Data items:
-.-.-
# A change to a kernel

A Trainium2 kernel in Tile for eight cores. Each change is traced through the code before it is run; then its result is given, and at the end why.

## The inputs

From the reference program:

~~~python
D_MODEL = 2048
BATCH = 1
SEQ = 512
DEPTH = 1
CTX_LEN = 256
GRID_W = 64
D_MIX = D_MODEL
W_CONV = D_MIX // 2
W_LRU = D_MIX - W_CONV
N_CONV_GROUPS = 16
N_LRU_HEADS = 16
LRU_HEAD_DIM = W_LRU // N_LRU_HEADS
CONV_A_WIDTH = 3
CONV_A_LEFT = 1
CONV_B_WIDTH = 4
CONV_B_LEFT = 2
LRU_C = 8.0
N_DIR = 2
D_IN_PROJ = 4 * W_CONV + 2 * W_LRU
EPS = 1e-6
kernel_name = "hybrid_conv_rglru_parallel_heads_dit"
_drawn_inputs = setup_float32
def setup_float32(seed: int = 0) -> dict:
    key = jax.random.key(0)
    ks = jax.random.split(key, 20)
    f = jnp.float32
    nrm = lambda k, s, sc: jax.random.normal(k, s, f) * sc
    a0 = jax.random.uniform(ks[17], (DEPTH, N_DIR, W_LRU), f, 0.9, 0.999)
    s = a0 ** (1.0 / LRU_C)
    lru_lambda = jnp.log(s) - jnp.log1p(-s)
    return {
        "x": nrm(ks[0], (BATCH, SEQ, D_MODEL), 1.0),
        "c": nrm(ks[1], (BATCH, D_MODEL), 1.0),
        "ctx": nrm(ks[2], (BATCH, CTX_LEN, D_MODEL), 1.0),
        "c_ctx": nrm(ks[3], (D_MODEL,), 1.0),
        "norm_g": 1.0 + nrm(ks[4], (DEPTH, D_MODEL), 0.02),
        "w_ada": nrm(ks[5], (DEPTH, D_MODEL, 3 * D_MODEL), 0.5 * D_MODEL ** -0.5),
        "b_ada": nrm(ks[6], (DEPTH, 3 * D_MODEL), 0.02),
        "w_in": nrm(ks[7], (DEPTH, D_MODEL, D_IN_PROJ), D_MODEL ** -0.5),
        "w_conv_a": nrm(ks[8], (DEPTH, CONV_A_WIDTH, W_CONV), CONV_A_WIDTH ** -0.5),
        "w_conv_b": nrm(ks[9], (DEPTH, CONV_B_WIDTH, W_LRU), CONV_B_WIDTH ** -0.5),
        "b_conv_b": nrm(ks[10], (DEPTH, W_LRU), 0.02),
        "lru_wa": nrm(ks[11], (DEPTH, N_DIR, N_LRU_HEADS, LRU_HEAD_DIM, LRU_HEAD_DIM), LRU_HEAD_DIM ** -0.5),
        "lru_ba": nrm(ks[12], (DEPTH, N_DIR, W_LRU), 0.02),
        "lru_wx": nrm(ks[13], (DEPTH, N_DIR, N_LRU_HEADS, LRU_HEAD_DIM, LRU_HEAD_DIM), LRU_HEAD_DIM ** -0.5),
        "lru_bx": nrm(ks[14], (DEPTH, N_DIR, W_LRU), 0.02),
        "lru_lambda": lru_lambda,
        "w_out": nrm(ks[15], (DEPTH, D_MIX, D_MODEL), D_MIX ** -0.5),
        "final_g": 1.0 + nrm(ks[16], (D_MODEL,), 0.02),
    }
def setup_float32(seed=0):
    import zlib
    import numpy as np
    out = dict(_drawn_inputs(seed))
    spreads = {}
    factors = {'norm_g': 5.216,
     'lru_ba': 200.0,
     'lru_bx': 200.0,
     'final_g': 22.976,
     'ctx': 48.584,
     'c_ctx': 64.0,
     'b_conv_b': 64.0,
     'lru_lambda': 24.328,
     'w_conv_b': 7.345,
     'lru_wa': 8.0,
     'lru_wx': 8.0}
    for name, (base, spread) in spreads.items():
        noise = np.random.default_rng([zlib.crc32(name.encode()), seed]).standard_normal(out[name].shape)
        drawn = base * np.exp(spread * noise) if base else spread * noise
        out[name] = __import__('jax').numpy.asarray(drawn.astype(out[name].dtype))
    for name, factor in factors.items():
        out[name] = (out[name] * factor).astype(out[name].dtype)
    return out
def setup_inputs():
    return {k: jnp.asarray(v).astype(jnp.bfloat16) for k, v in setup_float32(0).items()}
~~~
-.-.-
Prompt: Report each line above that includes the string "numpy".

Final answer:
    import numpy as np
        out[name] = __import__('jax').numpy.asarray(drawn.astype(out[name].dtype))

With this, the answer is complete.